§ What the task asks
Return the entries below exactly as written.

(Saved entries)
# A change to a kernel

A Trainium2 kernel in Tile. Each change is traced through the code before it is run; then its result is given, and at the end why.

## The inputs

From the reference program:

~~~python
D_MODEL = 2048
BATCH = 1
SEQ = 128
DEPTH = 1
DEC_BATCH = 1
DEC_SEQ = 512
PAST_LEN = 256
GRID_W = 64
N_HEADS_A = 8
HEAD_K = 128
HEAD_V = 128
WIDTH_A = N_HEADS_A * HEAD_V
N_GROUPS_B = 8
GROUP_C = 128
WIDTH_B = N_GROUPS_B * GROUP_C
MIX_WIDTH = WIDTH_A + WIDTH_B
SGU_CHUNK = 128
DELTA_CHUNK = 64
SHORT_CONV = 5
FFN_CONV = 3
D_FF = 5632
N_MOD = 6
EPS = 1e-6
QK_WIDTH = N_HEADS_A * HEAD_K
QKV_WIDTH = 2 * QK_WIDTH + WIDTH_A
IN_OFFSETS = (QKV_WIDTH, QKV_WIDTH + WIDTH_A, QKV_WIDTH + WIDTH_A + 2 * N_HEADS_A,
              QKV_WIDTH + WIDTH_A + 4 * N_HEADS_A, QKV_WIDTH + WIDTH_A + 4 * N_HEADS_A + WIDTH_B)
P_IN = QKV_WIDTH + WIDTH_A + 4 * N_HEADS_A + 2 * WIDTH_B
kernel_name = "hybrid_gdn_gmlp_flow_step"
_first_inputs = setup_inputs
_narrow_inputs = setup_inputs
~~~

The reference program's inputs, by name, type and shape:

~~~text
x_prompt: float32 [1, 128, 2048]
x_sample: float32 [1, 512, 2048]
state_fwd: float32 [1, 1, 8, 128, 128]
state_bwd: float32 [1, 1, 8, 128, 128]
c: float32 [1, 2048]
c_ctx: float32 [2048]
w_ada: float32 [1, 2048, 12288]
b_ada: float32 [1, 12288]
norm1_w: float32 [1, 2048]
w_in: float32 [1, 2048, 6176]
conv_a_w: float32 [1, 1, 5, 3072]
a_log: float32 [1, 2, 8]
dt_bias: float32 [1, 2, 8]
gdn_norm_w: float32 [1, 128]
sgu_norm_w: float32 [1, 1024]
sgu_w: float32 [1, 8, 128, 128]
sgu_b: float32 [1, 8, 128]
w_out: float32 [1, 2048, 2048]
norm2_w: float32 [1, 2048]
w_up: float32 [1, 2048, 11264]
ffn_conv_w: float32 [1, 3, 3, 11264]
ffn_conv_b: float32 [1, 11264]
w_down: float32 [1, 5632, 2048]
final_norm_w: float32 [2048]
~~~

§ Written reply
# A change to a kernel

A Trainium2 kernel in Tile. Each change is traced through the code before it is run; then its result is given, and at the end why.

## The inputs

From the reference program:

~~~python
D_MODEL = 2048
BATCH = 1
SEQ = 128
DEPTH = 1
DEC_BATCH = 1
DEC_SEQ = 512
PAST_LEN = 256
GRID_W = 64
N_HEADS_A = 8
HEAD_K = 128
HEAD_V = 128
WIDTH_A = N_HEADS_A * HEAD_V
N_GROUPS_B = 8
GROUP_C = 128
WIDTH_B = N_GROUPS_B * GROUP_C
MIX_WIDTH = WIDTH_A + WIDTH_B
SGU_CHUNK = 128
DELTA_CHUNK = 64
SHORT_CONV = 5
FFN_CONV = 3
D_FF = 5632
N_MOD = 6
EPS = 1e-6
QK_WIDTH = N_HEADS_A * HEAD_K
QKV_WIDTH = 2 * QK_WIDTH + WIDTH_A
IN_OFFSETS = (QKV_WIDTH, QKV_WIDTH + WIDTH_A, QKV_WIDTH + WIDTH_A + 2 * N_HEADS_A,
              QKV_WIDTH + WIDTH_A + 4 * N_HEADS_A, QKV_WIDTH + WIDTH_A + 4 * N_HEADS_A + WIDTH_B)
P_IN = QKV_WIDTH + WIDTH_A + 4 * N_HEADS_A + 2 * WIDTH_B
kernel_name = "hybrid_gdn_gmlp_flow_step"
_first_inputs = setup_inputs
_narrow_inputs = setup_inputs
~~~

The reference program's inputs, by name, type and shape:

~~~text
x_prompt: float32 [1, 128, 2048]
x_sample: float32 [1, 512, 2048]
state_fwd: float32 [1, 1, 8, 128, 128]
state_bwd: float32 [1, 1, 8, 128, 128]
c: float32 [1, 2048]
c_ctx: float32 [2048]
w_ada: float32 [1, 2048, 12288]
b_ada: float32 [1, 12288]
norm1_w: float32 [1, 2048]
w_in: float32 [1, 2048, 6176]
conv_a_w: float32 [1, 1, 5, 3072]
a_log: float32 [1, 2, 8]
dt_bias: float32 [1, 2, 8]
gdn_norm_w: float32 [1, 128]
sgu_norm_w: float32 [1, 1024]
sgu_w: float32 [1, 8, 128, 128]
sgu_b: float32 [1, 8, 128]
w_out: float32 [1, 2048, 2048]
norm2_w: float32 [1, 2048]
w_up: float32 [1, 2048, 11264]
ffn_conv_w: float32 [1, 3, 3, 11264]
ffn_conv_b: float32 [1, 11264]
w_down: float32 [1, 5632, 2048]
final_norm_w: float32 [2048]
~~~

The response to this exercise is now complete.